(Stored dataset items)

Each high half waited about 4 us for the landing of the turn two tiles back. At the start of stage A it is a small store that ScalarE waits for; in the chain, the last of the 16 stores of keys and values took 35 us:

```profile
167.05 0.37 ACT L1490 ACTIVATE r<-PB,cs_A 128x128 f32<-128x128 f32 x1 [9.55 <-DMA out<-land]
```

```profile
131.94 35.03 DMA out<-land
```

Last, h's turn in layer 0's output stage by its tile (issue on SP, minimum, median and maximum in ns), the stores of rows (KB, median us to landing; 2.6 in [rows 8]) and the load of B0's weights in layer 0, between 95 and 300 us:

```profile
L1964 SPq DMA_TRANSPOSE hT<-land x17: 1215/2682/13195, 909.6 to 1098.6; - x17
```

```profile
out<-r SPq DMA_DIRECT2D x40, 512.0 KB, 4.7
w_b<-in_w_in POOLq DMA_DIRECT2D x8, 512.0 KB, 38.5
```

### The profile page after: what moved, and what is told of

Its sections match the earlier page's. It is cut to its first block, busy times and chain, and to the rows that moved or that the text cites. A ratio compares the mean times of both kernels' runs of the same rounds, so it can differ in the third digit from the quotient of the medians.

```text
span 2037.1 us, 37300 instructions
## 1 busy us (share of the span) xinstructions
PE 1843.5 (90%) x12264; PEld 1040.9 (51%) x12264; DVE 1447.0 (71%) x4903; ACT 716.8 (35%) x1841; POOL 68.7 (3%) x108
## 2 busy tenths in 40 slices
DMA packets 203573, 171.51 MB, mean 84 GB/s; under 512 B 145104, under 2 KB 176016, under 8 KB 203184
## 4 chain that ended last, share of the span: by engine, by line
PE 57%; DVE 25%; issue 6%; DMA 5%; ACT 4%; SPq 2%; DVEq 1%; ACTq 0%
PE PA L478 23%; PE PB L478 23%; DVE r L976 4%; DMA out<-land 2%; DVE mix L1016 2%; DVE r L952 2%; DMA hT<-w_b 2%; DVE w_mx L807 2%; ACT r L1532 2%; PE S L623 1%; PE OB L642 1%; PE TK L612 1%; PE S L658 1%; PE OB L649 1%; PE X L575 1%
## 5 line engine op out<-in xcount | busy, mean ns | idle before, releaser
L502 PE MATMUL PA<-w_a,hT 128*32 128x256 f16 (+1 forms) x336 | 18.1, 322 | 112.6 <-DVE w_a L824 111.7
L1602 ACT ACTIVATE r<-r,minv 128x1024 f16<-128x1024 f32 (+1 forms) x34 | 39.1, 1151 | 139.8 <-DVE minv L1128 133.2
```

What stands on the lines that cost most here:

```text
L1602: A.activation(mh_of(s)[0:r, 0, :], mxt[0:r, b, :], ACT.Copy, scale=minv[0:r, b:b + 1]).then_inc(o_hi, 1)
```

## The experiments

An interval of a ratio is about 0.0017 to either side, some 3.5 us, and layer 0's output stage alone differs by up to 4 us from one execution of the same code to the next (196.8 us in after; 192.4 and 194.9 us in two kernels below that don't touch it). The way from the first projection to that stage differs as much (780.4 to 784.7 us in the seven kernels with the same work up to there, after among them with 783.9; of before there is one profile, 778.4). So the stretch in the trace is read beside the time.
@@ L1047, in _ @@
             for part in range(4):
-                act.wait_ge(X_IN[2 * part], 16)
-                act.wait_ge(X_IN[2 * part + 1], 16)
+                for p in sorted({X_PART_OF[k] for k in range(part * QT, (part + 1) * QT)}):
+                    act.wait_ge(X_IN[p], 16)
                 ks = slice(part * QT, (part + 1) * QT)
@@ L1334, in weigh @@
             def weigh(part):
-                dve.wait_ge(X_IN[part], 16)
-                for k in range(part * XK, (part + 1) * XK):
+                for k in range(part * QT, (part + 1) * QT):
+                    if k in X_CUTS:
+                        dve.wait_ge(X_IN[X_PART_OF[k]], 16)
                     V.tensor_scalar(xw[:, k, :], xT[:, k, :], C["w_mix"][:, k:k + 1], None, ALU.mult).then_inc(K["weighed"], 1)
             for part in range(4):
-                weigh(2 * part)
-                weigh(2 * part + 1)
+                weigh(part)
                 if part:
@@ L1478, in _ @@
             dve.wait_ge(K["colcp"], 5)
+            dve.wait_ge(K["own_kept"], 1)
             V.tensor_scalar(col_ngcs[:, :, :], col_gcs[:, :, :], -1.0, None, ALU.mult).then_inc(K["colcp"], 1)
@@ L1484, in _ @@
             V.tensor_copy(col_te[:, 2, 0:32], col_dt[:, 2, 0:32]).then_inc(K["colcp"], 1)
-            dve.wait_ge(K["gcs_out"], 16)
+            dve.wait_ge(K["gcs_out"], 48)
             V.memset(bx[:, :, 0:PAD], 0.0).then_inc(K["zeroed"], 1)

Task instructions >> The answer must consist of every line from the data that contains the word "engine".

Answer area >>
## 4 chain that ended last, share of the span: by engine, by line
## 5 line engine op out<-in xcount | busy, mean ns | idle before, releaser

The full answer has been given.